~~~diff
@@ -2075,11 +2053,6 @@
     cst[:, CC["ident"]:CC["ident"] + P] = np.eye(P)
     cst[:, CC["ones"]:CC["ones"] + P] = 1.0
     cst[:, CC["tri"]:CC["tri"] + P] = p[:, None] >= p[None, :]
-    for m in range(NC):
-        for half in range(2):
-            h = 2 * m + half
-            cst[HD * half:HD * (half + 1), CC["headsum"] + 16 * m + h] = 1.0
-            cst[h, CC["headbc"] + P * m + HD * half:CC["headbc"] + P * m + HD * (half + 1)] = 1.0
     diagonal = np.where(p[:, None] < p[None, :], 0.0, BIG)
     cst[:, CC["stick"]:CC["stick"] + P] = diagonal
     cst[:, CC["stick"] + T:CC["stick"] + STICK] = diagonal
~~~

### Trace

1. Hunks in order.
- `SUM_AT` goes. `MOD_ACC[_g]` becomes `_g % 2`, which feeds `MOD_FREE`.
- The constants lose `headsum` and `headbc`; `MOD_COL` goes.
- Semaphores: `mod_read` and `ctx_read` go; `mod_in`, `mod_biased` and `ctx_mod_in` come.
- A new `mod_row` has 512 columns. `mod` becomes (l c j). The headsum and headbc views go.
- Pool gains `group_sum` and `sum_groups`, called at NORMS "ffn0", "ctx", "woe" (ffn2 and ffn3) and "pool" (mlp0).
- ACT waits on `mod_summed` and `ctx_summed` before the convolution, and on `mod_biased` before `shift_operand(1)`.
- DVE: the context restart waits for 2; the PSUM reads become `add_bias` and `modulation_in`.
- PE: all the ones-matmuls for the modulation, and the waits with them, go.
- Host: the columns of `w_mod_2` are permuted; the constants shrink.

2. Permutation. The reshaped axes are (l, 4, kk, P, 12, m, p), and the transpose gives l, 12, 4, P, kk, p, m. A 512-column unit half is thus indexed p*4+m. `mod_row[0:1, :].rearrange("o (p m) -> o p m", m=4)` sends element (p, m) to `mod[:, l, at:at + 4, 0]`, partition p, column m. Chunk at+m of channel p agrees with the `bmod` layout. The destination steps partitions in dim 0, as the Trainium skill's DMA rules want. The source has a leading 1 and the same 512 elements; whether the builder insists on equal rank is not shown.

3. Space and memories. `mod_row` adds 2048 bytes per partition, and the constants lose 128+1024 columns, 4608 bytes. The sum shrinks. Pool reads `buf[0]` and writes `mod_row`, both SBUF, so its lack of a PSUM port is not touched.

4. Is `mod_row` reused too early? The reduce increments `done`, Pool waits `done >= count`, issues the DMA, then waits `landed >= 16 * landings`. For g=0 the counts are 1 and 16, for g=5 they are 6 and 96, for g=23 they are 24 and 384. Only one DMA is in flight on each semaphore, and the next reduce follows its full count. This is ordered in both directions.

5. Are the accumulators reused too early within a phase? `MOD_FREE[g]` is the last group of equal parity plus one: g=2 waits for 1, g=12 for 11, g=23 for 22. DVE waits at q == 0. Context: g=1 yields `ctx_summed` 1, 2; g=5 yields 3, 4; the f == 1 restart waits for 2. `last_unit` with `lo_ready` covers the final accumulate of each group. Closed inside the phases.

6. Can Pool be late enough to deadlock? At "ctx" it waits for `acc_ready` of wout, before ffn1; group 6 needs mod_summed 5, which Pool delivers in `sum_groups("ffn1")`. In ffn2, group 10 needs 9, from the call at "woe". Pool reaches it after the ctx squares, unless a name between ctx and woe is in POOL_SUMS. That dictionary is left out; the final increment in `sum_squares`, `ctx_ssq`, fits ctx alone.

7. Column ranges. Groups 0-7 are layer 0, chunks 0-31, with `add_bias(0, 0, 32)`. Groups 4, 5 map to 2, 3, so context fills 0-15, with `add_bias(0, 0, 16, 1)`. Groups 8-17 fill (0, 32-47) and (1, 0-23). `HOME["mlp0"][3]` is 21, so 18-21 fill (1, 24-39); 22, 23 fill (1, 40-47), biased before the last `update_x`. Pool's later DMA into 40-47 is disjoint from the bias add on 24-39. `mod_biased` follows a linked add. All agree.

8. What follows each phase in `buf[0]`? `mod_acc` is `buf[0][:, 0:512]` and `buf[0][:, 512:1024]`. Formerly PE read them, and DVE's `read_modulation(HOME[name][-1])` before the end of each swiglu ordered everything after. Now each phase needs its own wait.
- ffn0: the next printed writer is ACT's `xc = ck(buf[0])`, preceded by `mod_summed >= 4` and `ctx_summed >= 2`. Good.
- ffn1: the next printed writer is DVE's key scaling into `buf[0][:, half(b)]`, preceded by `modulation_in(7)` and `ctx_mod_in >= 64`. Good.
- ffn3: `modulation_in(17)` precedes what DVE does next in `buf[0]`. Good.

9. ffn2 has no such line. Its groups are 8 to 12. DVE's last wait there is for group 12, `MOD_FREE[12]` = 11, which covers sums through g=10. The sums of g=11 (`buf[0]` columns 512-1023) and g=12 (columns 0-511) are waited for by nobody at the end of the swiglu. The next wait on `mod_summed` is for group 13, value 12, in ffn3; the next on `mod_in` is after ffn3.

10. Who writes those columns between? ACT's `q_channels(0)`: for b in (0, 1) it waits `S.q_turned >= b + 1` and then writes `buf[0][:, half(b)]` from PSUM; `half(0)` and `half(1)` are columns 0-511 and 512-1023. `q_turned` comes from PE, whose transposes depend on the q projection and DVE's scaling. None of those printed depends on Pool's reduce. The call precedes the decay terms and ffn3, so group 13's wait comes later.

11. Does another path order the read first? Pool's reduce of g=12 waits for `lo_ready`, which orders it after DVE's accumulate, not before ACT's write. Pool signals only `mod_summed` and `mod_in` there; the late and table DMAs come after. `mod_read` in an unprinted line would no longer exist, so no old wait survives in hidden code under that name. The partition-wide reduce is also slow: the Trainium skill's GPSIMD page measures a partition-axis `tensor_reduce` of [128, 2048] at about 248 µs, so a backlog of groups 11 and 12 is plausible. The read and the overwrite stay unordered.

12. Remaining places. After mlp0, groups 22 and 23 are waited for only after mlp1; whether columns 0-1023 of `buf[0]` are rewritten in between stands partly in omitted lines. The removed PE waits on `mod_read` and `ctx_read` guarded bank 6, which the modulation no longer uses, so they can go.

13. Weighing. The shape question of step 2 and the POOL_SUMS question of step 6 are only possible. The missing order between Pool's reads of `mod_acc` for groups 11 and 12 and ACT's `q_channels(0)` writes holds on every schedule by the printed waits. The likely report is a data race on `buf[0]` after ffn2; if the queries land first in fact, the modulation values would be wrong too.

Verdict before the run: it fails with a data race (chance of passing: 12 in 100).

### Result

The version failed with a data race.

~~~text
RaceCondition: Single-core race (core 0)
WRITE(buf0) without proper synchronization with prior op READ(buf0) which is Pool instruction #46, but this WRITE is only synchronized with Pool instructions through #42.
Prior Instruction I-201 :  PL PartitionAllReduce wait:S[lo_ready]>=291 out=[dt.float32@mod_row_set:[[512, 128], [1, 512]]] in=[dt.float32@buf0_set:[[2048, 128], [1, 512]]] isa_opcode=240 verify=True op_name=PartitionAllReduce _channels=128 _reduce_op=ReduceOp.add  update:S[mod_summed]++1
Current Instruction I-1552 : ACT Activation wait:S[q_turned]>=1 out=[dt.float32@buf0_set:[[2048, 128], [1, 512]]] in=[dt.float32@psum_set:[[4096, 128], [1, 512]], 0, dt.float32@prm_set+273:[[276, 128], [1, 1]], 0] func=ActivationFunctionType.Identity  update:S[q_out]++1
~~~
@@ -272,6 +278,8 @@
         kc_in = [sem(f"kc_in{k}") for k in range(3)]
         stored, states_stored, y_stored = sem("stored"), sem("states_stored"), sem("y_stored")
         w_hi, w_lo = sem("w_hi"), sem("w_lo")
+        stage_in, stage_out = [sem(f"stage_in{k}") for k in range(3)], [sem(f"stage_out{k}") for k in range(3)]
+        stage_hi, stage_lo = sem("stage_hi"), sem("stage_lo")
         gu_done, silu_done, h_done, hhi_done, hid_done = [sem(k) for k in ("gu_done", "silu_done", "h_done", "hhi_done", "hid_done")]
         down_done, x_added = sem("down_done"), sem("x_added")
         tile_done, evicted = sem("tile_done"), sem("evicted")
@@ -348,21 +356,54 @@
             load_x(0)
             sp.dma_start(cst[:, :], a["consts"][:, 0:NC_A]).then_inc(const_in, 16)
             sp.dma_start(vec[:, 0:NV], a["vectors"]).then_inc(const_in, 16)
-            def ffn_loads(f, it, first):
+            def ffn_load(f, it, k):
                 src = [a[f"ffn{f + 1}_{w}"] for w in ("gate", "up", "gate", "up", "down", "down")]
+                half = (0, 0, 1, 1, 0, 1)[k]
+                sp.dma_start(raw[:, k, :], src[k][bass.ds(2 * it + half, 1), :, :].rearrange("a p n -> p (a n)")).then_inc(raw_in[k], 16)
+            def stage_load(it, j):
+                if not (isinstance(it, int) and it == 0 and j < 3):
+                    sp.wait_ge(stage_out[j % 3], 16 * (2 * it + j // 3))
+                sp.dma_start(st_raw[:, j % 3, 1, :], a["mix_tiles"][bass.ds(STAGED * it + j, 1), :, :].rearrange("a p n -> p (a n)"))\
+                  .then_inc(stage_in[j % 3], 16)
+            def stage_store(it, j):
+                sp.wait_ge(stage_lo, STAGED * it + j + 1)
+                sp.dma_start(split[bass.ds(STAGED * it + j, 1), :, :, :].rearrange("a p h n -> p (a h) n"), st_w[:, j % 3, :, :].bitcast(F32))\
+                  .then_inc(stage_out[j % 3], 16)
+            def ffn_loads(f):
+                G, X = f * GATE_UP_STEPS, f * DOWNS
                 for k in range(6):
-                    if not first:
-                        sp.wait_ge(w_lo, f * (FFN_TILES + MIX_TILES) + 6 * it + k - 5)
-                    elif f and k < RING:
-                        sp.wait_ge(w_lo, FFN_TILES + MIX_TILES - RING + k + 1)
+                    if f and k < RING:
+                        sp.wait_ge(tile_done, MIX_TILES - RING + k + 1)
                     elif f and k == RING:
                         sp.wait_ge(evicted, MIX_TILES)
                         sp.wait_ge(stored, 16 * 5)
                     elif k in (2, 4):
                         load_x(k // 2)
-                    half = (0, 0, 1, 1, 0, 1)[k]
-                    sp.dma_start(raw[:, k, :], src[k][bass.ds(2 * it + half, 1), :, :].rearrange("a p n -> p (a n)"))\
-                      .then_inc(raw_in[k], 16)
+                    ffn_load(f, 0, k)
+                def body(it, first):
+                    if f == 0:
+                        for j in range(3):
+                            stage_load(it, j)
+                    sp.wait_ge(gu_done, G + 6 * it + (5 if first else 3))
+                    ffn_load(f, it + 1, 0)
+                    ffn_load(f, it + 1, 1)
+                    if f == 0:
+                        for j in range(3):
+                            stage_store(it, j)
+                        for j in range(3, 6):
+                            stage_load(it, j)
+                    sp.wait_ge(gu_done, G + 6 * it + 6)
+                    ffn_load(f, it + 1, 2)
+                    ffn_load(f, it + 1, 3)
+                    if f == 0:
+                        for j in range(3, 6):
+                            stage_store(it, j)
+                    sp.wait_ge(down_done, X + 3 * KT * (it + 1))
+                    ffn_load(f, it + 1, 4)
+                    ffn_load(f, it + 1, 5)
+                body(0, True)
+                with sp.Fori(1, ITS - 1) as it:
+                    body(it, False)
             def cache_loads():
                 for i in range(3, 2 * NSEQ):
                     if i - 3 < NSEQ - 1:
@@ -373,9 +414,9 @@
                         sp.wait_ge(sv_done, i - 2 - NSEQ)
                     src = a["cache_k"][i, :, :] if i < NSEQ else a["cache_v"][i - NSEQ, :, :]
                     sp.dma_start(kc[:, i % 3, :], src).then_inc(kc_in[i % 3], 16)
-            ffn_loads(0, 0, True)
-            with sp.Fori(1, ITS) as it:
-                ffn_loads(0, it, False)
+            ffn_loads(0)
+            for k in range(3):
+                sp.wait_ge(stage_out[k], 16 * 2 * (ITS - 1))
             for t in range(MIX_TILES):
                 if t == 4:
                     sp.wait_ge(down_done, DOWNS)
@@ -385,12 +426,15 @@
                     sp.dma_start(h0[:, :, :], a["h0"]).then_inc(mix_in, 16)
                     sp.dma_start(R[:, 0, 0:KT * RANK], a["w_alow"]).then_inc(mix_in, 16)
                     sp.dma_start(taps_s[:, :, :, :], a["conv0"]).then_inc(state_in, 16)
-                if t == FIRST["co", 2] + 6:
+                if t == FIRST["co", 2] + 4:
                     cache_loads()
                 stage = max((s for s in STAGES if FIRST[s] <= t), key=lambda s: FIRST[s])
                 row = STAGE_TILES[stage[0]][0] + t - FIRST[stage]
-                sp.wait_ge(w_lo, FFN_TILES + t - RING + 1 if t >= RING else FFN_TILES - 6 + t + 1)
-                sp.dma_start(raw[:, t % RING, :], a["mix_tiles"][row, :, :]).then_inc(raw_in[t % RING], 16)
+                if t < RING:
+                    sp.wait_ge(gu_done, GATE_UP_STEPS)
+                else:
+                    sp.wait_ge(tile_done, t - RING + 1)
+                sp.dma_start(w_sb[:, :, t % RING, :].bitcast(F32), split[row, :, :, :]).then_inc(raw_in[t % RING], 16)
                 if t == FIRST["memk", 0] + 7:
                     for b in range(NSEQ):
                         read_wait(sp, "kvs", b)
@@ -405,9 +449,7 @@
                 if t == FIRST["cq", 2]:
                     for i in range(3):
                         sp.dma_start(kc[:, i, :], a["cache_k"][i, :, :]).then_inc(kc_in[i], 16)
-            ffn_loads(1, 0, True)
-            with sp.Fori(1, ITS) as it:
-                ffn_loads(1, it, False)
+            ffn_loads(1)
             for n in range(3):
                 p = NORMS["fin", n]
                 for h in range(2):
§ §
* Work instructions *
Once you have checked each line above for the string "whether", state how many lines contain it and add nothing more.

* Solution for this problem *
2